Problem to solve> Restate the records below word for word, leaving nothing out.

[Extracted records]
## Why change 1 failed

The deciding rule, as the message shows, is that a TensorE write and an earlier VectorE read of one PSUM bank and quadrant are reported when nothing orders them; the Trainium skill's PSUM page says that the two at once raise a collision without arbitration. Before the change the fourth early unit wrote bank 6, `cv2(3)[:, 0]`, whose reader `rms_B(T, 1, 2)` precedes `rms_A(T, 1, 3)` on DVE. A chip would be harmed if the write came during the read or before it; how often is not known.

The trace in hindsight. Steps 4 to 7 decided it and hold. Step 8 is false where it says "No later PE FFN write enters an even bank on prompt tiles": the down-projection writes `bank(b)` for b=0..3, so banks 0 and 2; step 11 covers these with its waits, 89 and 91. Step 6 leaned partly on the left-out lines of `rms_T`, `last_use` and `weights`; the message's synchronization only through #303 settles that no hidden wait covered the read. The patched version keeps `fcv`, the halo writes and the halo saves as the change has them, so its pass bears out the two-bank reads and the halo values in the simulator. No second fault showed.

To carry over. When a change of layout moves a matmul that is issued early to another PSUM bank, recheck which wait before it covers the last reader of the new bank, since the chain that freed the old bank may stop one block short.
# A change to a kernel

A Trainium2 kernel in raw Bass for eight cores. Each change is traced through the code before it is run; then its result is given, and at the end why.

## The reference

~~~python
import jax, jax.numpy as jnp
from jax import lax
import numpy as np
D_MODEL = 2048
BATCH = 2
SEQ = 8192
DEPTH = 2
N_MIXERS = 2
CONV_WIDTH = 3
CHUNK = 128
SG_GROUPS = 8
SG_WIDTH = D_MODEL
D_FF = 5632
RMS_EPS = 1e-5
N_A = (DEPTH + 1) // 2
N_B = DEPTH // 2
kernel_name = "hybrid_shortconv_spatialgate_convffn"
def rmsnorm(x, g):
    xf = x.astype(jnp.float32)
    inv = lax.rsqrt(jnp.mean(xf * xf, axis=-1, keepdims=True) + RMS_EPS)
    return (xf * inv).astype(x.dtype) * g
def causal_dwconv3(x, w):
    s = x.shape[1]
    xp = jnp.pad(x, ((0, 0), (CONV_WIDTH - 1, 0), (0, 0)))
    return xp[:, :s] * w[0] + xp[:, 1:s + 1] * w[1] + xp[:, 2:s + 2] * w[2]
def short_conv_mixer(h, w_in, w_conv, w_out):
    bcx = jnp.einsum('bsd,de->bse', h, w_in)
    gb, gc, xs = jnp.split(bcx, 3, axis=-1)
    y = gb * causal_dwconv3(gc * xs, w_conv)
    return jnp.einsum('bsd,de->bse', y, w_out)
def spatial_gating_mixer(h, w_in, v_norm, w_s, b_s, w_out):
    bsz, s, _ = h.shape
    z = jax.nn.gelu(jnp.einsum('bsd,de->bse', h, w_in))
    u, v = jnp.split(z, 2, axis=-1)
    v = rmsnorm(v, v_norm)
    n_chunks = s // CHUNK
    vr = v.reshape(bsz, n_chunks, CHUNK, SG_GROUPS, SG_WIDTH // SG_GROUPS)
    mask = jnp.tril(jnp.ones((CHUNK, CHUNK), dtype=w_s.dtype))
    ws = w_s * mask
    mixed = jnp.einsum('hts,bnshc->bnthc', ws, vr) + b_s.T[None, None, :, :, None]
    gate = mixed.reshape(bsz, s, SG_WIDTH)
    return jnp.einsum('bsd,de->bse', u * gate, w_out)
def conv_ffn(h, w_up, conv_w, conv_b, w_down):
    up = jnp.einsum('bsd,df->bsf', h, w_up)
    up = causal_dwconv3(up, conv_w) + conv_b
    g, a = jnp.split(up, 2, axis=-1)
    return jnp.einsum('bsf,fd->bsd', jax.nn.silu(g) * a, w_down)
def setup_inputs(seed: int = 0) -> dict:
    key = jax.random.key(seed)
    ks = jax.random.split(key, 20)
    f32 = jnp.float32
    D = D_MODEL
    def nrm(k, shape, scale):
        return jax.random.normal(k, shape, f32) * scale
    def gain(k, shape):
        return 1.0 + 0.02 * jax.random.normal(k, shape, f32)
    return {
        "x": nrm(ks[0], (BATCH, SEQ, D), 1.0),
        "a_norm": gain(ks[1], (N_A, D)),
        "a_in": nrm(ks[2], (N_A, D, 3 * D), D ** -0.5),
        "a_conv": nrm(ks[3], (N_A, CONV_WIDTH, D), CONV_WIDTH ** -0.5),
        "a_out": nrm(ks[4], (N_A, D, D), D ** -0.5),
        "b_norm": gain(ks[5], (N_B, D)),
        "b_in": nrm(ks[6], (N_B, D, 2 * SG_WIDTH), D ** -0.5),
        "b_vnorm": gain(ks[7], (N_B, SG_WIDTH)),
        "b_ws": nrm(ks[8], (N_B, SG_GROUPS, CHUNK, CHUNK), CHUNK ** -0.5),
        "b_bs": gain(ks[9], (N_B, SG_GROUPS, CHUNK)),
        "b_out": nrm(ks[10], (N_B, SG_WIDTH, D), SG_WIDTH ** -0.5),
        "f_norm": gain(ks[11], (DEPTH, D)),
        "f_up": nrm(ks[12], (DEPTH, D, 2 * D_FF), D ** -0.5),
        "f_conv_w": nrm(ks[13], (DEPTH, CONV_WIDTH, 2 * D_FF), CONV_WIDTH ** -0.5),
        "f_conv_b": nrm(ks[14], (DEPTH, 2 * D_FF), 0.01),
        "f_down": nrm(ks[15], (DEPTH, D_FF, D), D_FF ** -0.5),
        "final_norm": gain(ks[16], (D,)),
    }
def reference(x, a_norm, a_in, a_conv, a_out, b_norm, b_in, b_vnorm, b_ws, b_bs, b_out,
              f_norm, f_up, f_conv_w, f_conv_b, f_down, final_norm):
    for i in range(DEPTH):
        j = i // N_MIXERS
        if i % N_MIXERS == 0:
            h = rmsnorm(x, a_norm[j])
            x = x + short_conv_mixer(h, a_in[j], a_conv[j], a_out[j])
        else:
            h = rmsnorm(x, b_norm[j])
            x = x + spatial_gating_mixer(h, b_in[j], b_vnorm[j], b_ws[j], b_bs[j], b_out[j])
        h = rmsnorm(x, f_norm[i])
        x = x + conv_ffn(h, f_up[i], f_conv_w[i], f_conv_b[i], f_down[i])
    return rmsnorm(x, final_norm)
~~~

Solution to this problem>
## Why change 1 failed

The deciding rule, as the message shows, is that a TensorE write and an earlier VectorE read of one PSUM bank and quadrant are reported when nothing orders them; the Trainium skill's PSUM page says that the two at once raise a collision without arbitration. Before the change the fourth early unit wrote bank 6, `cv2(3)[:, 0]`, whose reader `rms_B(T, 1, 2)` precedes `rms_A(T, 1, 3)` on DVE. A chip would be harmed if the write came during the read or before it; how often is not known.

The trace in hindsight. Steps 4 to 7 decided it and hold. Step 8 is false where it says "No later PE FFN write enters an even bank on prompt tiles": the down-projection writes `bank(b)` for b=0..3, so banks 0 and 2; step 11 covers these with its waits, 89 and 91. Step 6 leaned partly on the left-out lines of `rms_T`, `last_use` and `weights`; the message's synchronization only through #303 settles that no hidden wait covered the read. The patched version keeps `fcv`, the halo writes and the halo saves as the change has them, so its pass bears out the two-bank reads and the halo values in the simulator. No second fault showed.

To carry over. When a change of layout moves a matmul that is issued early to another PSUM bank, recheck which wait before it covers the last reader of the new bank, since the chain that freed the old bank may stop one block short.
# A change to a kernel

A Trainium2 kernel in raw Bass for eight cores. Each change is traced through the code before it is run; then its result is given, and at the end why.

## The reference

~~~python
import jax, jax.numpy as jnp
from jax import lax
import numpy as np
D_MODEL = 2048
BATCH = 2
SEQ = 8192
DEPTH = 2
N_MIXERS = 2
CONV_WIDTH = 3
CHUNK = 128
SG_GROUPS = 8
SG_WIDTH = D_MODEL
D_FF = 5632
RMS_EPS = 1e-5
N_A = (DEPTH + 1) // 2
N_B = DEPTH // 2
kernel_name = "hybrid_shortconv_spatialgate_convffn"
def rmsnorm(x, g):
    xf = x.astype(jnp.float32)
    inv = lax.rsqrt(jnp.mean(xf * xf, axis=-1, keepdims=True) + RMS_EPS)
    return (xf * inv).astype(x.dtype) * g
def causal_dwconv3(x, w):
    s = x.shape[1]
    xp = jnp.pad(x, ((0, 0), (CONV_WIDTH - 1, 0), (0, 0)))
    return xp[:, :s] * w[0] + xp[:, 1:s + 1] * w[1] + xp[:, 2:s + 2] * w[2]
def short_conv_mixer(h, w_in, w_conv, w_out):
    bcx = jnp.einsum('bsd,de->bse', h, w_in)
    gb, gc, xs = jnp.split(bcx, 3, axis=-1)
    y = gb * causal_dwconv3(gc * xs, w_conv)
    return jnp.einsum('bsd,de->bse', y, w_out)
def spatial_gating_mixer(h, w_in, v_norm, w_s, b_s, w_out):
    bsz, s, _ = h.shape
    z = jax.nn.gelu(jnp.einsum('bsd,de->bse', h, w_in))
    u, v = jnp.split(z, 2, axis=-1)
    v = rmsnorm(v, v_norm)
    n_chunks = s // CHUNK
    vr = v.reshape(bsz, n_chunks, CHUNK, SG_GROUPS, SG_WIDTH // SG_GROUPS)
    mask = jnp.tril(jnp.ones((CHUNK, CHUNK), dtype=w_s.dtype))
    ws = w_s * mask
    mixed = jnp.einsum('hts,bnshc->bnthc', ws, vr) + b_s.T[None, None, :, :, None]
    gate = mixed.reshape(bsz, s, SG_WIDTH)
    return jnp.einsum('bsd,de->bse', u * gate, w_out)
def conv_ffn(h, w_up, conv_w, conv_b, w_down):
    up = jnp.einsum('bsd,df->bsf', h, w_up)
    up = causal_dwconv3(up, conv_w) + conv_b
    g, a = jnp.split(up, 2, axis=-1)
    return jnp.einsum('bsf,fd->bsd', jax.nn.silu(g) * a, w_down)
def setup_inputs(seed: int = 0) -> dict:
    key = jax.random.key(seed)
    ks = jax.random.split(key, 20)
    f32 = jnp.float32
    D = D_MODEL
    def nrm(k, shape, scale):
        return jax.random.normal(k, shape, f32) * scale
    def gain(k, shape):
        return 1.0 + 0.02 * jax.random.normal(k, shape, f32)
    return {
        "x": nrm(ks[0], (BATCH, SEQ, D), 1.0),
        "a_norm": gain(ks[1], (N_A, D)),
        "a_in": nrm(ks[2], (N_A, D, 3 * D), D ** -0.5),
        "a_conv": nrm(ks[3], (N_A, CONV_WIDTH, D), CONV_WIDTH ** -0.5),
        "a_out": nrm(ks[4], (N_A, D, D), D ** -0.5),
        "b_norm": gain(ks[5], (N_B, D)),
        "b_in": nrm(ks[6], (N_B, D, 2 * SG_WIDTH), D ** -0.5),
        "b_vnorm": gain(ks[7], (N_B, SG_WIDTH)),
        "b_ws": nrm(ks[8], (N_B, SG_GROUPS, CHUNK, CHUNK), CHUNK ** -0.5),
        "b_bs": gain(ks[9], (N_B, SG_GROUPS, CHUNK)),
        "b_out": nrm(ks[10], (N_B, SG_WIDTH, D), SG_WIDTH ** -0.5),
        "f_norm": gain(ks[11], (DEPTH, D)),
        "f_up": nrm(ks[12], (DEPTH, D, 2 * D_FF), D ** -0.5),
        "f_conv_w": nrm(ks[13], (DEPTH, CONV_WIDTH, 2 * D_FF), CONV_WIDTH ** -0.5),
        "f_conv_b": nrm(ks[14], (DEPTH, 2 * D_FF), 0.01),
        "f_down": nrm(ks[15], (DEPTH, D_FF, D), D_FF ** -0.5),
        "final_norm": gain(ks[16], (D,)),
    }
def reference(x, a_norm, a_in, a_conv, a_out, b_norm, b_in, b_vnorm, b_ws, b_bs, b_out,
              f_norm, f_up, f_conv_w, f_conv_b, f_down, final_norm):
    for i in range(DEPTH):
        j = i // N_MIXERS
        if i % N_MIXERS == 0:
            h = rmsnorm(x, a_norm[j])
            x = x + short_conv_mixer(h, a_in[j], a_conv[j], a_out[j])
        else:
            h = rmsnorm(x, b_norm[j])
            x = x + spatial_gating_mixer(h, b_in[j], b_vnorm[j], b_ws[j], b_bs[j], b_out[j])
        h = rmsnorm(x, f_norm[i])
        x = x + conv_ffn(h, f_up[i], f_conv_w[i], f_conv_b[i], f_down[i])
    return rmsnorm(x, final_norm)
~~~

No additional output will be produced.